Task description: Copy out each line below in which the string "from" appears.

Saved data entries:

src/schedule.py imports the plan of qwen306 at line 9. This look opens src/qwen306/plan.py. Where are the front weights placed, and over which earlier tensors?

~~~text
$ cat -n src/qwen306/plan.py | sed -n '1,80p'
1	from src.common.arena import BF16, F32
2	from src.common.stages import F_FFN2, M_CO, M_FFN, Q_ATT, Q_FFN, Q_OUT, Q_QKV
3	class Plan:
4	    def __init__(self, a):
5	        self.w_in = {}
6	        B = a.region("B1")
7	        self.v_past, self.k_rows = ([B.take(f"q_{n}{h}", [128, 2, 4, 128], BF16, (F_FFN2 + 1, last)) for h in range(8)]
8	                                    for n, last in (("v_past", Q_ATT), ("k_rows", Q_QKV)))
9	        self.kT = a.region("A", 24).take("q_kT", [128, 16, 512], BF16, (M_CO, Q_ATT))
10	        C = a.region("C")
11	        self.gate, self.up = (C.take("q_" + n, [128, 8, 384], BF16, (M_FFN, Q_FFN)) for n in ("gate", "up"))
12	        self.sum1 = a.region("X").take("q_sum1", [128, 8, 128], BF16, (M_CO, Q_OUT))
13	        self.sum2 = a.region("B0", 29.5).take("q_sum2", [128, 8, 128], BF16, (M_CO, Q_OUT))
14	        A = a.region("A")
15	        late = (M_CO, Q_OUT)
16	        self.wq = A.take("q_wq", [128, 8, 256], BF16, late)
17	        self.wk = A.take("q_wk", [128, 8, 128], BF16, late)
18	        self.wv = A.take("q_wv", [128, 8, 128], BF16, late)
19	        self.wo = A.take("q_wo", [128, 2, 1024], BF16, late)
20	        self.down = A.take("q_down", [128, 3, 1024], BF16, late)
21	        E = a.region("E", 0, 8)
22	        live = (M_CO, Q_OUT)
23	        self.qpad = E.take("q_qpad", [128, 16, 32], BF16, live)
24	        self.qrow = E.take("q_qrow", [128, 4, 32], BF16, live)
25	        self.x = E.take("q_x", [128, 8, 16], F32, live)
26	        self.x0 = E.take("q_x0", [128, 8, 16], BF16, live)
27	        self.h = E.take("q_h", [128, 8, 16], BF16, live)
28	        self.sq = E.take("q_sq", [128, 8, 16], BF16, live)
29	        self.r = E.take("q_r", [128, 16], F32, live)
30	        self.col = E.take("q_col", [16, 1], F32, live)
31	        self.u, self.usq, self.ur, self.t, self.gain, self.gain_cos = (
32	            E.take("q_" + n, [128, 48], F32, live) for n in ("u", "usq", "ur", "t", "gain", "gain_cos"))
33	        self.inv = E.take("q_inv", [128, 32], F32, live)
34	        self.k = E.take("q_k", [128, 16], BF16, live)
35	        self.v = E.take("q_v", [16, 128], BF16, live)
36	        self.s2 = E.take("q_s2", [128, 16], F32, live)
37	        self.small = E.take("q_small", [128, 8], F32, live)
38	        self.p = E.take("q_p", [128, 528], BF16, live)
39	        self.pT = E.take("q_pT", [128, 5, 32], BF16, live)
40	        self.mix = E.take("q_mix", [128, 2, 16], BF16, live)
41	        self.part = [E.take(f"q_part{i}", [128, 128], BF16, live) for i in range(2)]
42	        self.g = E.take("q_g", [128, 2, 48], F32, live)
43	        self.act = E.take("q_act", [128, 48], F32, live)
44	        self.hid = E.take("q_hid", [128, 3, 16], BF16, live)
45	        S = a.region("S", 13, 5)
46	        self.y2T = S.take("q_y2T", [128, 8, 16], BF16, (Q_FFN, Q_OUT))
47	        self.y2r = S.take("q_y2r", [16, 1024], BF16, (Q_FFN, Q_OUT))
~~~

Output for this exercise:
1	from src.common.arena import BF16, F32
2	from src.common.stages import F_FFN2, M_CO, M_FFN, Q_ATT, Q_FFN, Q_OUT, Q_QKV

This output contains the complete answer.